Work to be completed: Repeat only the stretch of lines below that runs from the line with "35 is issued." through the line with "reads all 256", unaltered.
-------- Supplied records --------
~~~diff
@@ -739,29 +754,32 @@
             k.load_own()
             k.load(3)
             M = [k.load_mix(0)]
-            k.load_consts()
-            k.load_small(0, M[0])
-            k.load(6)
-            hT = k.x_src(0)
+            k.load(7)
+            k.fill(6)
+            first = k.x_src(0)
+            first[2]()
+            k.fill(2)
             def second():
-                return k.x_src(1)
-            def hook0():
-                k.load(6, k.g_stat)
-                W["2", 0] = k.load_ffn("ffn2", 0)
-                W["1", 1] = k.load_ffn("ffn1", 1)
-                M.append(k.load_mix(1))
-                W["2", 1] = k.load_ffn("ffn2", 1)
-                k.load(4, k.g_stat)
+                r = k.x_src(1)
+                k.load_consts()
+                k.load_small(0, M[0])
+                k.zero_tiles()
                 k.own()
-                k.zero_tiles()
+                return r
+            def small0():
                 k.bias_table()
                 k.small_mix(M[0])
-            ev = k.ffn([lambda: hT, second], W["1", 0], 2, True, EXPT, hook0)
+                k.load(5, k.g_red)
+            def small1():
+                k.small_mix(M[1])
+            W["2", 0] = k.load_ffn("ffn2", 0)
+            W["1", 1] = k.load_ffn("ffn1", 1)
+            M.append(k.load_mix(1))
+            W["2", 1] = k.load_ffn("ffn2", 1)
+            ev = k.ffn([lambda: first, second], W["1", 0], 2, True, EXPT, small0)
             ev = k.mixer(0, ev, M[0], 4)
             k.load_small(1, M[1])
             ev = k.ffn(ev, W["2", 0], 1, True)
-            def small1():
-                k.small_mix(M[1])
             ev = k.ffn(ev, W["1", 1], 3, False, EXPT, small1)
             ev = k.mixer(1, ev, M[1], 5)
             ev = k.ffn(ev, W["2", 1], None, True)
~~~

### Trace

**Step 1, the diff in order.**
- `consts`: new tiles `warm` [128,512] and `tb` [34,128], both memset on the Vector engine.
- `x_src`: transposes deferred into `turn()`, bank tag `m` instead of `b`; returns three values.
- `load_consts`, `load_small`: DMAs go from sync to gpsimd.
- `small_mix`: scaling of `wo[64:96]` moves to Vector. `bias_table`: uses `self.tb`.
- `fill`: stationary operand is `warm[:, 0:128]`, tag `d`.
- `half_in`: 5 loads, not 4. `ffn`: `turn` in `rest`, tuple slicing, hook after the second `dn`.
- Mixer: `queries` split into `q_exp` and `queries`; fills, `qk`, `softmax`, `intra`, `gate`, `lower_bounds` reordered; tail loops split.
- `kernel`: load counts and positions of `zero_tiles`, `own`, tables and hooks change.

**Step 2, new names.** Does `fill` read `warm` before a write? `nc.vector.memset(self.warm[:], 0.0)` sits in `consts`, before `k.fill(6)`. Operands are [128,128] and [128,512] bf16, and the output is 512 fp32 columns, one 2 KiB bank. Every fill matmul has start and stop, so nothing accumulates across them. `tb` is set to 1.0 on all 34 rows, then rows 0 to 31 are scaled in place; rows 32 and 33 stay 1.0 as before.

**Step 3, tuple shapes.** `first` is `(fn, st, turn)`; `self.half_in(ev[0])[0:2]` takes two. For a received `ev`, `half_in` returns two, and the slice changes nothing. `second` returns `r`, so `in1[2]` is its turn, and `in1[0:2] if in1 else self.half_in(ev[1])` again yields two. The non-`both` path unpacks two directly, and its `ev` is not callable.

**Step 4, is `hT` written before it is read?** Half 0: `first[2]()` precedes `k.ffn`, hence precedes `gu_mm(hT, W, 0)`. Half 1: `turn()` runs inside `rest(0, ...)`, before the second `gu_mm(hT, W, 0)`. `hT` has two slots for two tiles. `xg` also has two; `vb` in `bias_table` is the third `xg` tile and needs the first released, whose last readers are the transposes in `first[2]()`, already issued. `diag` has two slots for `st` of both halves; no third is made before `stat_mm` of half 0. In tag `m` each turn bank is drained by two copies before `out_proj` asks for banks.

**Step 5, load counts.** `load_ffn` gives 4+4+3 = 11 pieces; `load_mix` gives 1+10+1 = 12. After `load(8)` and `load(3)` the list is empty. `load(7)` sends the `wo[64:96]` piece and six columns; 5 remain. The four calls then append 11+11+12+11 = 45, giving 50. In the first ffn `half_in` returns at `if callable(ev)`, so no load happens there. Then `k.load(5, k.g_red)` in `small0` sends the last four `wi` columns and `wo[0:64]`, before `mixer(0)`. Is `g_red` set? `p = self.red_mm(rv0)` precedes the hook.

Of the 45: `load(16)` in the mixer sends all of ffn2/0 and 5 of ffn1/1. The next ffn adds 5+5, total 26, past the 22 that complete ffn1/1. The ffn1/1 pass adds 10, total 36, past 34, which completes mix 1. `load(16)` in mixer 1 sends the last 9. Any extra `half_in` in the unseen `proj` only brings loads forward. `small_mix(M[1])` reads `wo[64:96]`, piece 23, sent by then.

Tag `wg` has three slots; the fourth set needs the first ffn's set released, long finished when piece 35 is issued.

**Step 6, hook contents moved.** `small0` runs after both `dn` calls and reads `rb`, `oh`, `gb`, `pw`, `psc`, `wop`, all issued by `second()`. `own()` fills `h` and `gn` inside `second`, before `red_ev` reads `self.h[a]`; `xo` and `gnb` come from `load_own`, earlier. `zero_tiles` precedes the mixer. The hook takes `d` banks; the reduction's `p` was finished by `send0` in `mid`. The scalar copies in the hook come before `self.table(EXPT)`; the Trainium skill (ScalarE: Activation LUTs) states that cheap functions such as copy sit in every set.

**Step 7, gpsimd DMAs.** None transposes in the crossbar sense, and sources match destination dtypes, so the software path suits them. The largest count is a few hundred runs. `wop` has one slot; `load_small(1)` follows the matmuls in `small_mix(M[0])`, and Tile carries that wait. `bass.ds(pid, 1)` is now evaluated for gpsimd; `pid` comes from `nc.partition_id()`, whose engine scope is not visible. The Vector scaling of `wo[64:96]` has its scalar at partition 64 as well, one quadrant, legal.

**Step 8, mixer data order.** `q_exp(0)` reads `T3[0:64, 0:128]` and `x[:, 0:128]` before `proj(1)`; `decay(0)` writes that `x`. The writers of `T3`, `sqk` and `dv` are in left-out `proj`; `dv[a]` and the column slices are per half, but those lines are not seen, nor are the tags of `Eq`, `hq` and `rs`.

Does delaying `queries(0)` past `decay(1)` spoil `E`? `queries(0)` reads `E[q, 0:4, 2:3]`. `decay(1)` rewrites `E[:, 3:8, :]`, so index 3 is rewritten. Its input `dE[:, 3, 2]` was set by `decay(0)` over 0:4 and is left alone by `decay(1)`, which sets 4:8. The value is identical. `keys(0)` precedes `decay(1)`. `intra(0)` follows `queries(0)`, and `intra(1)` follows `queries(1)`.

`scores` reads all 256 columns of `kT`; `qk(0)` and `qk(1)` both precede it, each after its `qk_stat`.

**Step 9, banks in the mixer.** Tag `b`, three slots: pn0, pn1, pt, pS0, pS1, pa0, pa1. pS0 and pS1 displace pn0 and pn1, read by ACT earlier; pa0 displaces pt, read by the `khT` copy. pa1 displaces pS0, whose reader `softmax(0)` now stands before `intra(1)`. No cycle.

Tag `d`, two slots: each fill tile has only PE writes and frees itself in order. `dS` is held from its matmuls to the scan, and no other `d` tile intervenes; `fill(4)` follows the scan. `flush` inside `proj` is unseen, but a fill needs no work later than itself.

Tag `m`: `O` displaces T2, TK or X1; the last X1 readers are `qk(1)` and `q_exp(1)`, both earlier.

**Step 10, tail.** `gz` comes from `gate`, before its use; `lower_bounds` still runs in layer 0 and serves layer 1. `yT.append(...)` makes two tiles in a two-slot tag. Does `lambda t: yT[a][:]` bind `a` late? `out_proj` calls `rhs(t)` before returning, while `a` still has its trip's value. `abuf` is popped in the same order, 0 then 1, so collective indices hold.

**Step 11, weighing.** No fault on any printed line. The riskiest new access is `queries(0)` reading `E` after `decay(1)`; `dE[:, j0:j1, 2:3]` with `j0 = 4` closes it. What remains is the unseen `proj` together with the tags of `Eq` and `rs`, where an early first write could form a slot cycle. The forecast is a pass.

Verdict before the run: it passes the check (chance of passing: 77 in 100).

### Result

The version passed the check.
--------
Result for this exercise:
Tag `wg` has three slots; the fourth set needs the first ffn's set released, long finished when piece 35 is issued.

**Step 6, hook contents moved.** `small0` runs after both `dn` calls and reads `rb`, `oh`, `gb`, `pw`, `psc`, `wop`, all issued by `second()`. `own()` fills `h` and `gn` inside `second`, before `red_ev` reads `self.h[a]`; `xo` and `gnb` come from `load_own`, earlier. `zero_tiles` precedes the mixer. The hook takes `d` banks; the reduction's `p` was finished by `send0` in `mid`. The scalar copies in the hook come before `self.table(EXPT)`; the Trainium skill (ScalarE: Activation LUTs) states that cheap functions such as copy sit in every set.

**Step 7, gpsimd DMAs.** None transposes in the crossbar sense, and sources match destination dtypes, so the software path suits them. The largest count is a few hundred runs. `wop` has one slot; `load_small(1)` follows the matmuls in `small_mix(M[0])`, and Tile carries that wait. `bass.ds(pid, 1)` is now evaluated for gpsimd; `pid` comes from `nc.partition_id()`, whose engine scope is not visible. The Vector scaling of `wo[64:96]` has its scalar at partition 64 as well, one quadrant, legal.

**Step 8, mixer data order.** `q_exp(0)` reads `T3[0:64, 0:128]` and `x[:, 0:128]` before `proj(1)`; `decay(0)` writes that `x`. The writers of `T3`, `sqk` and `dv` are in left-out `proj`; `dv[a]` and the column slices are per half, but those lines are not seen, nor are the tags of `Eq`, `hq` and `rs`.

Does delaying `queries(0)` past `decay(1)` spoil `E`? `queries(0)` reads `E[q, 0:4, 2:3]`. `decay(1)` rewrites `E[:, 3:8, :]`, so index 3 is rewritten. Its input `dE[:, 3, 2]` was set by `decay(0)` over 0:4 and is left alone by `decay(1)`, which sets 4:8. The value is identical. `keys(0)` precedes `decay(1)`. `intra(0)` follows `queries(0)`, and `intra(1)` follows `queries(1)`.

`scores` reads all 256 columns of `kT`; `qk(0)` and `qk(1)` both precede it, each after its `qk_stat`.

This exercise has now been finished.